Dataset items:
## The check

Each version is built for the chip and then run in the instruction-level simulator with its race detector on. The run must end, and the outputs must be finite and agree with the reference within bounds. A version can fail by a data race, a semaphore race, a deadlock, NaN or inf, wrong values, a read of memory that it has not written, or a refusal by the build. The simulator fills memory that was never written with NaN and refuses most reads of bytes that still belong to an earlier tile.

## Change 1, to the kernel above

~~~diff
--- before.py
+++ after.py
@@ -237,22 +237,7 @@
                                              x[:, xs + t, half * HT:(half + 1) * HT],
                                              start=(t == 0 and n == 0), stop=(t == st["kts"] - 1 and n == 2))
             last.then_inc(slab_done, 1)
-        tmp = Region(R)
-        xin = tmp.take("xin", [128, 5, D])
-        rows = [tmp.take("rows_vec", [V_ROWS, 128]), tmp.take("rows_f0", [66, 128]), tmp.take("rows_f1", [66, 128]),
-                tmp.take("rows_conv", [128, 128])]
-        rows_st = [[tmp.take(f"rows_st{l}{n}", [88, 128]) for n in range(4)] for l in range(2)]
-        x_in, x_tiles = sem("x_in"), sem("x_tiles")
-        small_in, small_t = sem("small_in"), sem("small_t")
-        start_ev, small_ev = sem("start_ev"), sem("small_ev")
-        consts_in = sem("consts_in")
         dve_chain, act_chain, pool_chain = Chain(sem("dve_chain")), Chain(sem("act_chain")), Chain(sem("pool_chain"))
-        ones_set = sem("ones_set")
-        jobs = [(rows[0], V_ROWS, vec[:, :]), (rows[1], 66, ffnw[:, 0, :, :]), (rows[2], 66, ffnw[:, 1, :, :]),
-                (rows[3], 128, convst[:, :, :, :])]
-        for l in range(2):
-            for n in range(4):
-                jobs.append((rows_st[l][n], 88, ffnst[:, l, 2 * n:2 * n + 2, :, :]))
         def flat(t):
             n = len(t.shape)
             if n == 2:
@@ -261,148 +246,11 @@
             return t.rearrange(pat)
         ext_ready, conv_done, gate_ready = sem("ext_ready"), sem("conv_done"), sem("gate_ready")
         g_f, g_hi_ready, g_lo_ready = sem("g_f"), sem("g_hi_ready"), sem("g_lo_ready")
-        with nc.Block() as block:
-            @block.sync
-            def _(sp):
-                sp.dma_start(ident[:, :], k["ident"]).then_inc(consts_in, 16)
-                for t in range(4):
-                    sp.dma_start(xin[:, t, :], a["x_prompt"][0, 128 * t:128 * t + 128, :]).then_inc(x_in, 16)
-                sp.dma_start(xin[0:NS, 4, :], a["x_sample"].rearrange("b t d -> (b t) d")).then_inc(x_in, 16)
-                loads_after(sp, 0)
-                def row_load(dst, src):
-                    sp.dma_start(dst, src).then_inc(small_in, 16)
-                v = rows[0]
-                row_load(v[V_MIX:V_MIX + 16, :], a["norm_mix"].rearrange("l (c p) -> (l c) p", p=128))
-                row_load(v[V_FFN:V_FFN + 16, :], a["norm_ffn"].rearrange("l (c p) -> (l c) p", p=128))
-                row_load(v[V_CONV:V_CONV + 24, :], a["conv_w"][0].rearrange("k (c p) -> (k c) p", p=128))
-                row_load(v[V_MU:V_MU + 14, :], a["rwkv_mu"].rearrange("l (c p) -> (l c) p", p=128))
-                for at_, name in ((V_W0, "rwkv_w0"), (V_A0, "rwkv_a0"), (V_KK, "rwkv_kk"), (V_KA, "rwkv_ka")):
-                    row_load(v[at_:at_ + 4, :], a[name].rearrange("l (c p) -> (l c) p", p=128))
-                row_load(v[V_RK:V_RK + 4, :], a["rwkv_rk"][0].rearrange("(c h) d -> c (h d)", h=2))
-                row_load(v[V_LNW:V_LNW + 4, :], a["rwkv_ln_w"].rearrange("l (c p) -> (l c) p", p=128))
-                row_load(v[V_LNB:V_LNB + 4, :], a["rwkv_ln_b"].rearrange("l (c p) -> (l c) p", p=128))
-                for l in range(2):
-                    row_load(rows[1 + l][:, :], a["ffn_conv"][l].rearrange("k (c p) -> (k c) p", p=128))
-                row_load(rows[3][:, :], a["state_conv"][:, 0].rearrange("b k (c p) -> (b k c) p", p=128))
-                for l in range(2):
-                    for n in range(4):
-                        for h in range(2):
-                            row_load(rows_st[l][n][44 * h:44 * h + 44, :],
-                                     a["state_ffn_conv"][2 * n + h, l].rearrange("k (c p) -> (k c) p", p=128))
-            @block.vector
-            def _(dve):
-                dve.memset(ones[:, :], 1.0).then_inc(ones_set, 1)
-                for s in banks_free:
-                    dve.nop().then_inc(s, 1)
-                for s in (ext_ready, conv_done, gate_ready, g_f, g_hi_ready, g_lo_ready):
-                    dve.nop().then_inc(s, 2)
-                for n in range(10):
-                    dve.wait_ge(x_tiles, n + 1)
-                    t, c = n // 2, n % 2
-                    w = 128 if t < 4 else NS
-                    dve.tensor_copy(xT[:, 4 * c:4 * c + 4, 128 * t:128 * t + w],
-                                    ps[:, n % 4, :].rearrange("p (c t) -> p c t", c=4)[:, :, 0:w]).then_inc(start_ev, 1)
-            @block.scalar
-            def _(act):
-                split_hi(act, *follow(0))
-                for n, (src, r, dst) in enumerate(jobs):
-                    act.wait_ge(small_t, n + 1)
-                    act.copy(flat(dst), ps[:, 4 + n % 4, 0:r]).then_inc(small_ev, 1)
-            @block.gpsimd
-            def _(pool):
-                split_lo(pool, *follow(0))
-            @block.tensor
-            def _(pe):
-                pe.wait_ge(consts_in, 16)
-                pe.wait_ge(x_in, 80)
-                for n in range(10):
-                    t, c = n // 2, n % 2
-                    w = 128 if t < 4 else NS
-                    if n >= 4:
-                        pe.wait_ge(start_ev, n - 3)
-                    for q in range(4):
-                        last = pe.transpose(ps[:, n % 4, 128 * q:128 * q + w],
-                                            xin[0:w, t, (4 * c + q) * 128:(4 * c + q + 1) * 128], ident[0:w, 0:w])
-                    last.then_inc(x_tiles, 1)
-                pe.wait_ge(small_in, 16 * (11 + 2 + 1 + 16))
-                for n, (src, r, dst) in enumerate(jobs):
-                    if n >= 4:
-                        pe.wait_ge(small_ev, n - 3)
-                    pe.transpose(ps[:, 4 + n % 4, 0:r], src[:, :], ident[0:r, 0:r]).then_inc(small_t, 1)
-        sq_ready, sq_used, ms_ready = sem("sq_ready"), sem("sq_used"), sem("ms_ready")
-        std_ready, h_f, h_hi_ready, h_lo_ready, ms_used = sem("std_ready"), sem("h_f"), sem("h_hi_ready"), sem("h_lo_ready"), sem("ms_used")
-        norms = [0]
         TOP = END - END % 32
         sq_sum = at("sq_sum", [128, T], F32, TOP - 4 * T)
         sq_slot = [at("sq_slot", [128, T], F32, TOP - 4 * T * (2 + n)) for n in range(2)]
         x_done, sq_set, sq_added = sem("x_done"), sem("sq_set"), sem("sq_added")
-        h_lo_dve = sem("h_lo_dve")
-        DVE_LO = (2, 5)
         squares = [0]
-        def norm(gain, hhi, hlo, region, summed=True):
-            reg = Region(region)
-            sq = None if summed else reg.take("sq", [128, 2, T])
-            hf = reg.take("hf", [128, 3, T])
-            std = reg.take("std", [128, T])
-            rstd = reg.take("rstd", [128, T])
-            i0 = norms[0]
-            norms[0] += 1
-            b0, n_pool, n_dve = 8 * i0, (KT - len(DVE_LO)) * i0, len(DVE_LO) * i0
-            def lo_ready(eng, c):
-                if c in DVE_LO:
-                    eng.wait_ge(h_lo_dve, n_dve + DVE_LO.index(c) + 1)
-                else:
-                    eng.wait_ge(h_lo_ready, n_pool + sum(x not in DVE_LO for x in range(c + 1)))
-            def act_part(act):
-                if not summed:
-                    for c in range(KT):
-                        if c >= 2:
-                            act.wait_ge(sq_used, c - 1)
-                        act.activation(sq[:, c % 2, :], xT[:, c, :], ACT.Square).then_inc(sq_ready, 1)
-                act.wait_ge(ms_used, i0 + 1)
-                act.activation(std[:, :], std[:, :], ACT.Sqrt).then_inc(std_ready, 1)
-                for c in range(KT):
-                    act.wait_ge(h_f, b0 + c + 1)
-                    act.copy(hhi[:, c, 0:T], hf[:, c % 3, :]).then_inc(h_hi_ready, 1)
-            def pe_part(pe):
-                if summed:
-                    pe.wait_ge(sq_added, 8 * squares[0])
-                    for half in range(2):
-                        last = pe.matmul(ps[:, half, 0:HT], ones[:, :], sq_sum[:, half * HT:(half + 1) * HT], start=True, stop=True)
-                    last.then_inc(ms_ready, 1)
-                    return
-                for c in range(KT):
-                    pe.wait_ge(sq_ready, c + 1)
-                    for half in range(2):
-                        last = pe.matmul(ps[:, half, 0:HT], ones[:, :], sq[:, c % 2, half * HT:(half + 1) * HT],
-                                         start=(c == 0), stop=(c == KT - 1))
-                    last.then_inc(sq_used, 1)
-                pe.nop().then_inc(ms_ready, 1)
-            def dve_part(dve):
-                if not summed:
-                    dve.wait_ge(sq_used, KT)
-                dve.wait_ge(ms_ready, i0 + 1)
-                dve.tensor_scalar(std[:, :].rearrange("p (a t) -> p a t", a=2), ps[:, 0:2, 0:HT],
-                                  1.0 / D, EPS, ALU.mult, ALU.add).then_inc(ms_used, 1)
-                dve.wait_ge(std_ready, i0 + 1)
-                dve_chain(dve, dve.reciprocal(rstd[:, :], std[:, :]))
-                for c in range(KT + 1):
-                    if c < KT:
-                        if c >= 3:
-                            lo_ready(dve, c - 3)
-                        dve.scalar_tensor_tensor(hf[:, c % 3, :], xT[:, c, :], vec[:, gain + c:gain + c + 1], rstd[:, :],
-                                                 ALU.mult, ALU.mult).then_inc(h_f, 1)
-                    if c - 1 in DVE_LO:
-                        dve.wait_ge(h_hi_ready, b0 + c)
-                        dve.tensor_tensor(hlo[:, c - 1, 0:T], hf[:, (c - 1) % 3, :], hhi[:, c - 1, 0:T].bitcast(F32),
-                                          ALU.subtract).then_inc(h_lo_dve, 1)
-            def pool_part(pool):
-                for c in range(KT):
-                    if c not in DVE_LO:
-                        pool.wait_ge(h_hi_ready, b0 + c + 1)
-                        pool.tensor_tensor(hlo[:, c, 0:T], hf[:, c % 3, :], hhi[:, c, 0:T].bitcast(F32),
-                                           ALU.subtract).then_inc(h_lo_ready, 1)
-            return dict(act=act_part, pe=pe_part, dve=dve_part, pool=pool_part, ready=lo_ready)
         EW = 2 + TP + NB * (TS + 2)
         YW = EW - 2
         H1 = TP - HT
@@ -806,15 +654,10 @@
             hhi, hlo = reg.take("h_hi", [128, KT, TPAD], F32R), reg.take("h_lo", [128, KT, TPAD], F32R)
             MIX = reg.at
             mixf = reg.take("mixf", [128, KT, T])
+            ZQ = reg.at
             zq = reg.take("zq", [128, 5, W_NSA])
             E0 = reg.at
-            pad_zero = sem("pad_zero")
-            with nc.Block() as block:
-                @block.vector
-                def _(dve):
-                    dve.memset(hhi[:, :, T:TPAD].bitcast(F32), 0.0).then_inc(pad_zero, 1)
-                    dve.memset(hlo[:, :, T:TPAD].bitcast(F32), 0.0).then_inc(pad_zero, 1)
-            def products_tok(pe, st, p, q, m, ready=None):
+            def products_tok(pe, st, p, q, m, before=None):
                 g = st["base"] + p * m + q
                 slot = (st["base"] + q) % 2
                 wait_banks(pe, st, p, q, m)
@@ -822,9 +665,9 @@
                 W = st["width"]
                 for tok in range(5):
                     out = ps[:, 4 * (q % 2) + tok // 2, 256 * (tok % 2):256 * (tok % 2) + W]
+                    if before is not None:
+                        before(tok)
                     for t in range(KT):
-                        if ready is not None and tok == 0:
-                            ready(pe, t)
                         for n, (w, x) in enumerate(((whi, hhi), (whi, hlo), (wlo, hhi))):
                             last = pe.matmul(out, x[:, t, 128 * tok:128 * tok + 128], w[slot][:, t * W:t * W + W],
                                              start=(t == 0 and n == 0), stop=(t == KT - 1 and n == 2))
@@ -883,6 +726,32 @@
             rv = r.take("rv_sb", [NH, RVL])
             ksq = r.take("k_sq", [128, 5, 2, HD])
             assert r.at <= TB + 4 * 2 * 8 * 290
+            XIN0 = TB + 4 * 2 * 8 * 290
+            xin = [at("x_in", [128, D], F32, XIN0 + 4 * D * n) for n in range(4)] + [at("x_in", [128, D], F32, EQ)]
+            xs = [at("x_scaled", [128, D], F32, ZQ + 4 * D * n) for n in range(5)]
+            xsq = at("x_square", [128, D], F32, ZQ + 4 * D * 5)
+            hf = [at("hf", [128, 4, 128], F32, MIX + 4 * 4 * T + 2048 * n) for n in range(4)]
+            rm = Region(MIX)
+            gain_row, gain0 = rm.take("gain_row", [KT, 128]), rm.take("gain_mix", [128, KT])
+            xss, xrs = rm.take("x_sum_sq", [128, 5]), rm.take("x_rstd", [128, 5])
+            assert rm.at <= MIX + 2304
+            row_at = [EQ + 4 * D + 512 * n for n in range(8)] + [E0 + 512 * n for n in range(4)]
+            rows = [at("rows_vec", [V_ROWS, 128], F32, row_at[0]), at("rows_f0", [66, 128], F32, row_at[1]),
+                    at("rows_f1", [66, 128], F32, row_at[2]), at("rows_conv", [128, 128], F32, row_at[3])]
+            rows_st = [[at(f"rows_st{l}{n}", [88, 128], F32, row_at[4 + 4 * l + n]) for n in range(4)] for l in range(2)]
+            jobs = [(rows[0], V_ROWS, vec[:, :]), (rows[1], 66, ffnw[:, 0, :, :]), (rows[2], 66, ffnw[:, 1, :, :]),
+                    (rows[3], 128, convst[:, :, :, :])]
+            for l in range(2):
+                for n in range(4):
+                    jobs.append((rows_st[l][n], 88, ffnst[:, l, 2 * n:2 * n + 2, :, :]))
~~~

• **PROBLEM DESCRIPTION**: Look above for the line holding "last = pe.matmul(out, x[:, t, 128" and the line holding "128], F32, row_at[3])]", then output exactly those two lines and every line between them, nothing more.

• **RESULT OF THE TASK**:
                             last = pe.matmul(out, x[:, t, 128 * tok:128 * tok + 128], w[slot][:, t * W:t * W + W],
                                              start=(t == 0 and n == 0), stop=(t == KT - 1 and n == 2))
@@ -883,6 +726,32 @@
             rv = r.take("rv_sb", [NH, RVL])
             ksq = r.take("k_sq", [128, 5, 2, HD])
             assert r.at <= TB + 4 * 2 * 8 * 290
+            XIN0 = TB + 4 * 2 * 8 * 290
+            xin = [at("x_in", [128, D], F32, XIN0 + 4 * D * n) for n in range(4)] + [at("x_in", [128, D], F32, EQ)]
+            xs = [at("x_scaled", [128, D], F32, ZQ + 4 * D * n) for n in range(5)]
+            xsq = at("x_square", [128, D], F32, ZQ + 4 * D * 5)
+            hf = [at("hf", [128, 4, 128], F32, MIX + 4 * 4 * T + 2048 * n) for n in range(4)]
+            rm = Region(MIX)
+            gain_row, gain0 = rm.take("gain_row", [KT, 128]), rm.take("gain_mix", [128, KT])
+            xss, xrs = rm.take("x_sum_sq", [128, 5]), rm.take("x_rstd", [128, 5])
+            assert rm.at <= MIX + 2304
+            row_at = [EQ + 4 * D + 512 * n for n in range(8)] + [E0 + 512 * n for n in range(4)]
+            rows = [at("rows_vec", [V_ROWS, 128], F32, row_at[0]), at("rows_f0", [66, 128], F32, row_at[1]),
+                    at("rows_f1", [66, 128], F32, row_at[2]), at("rows_conv", [128, 128], F32, row_at[3])]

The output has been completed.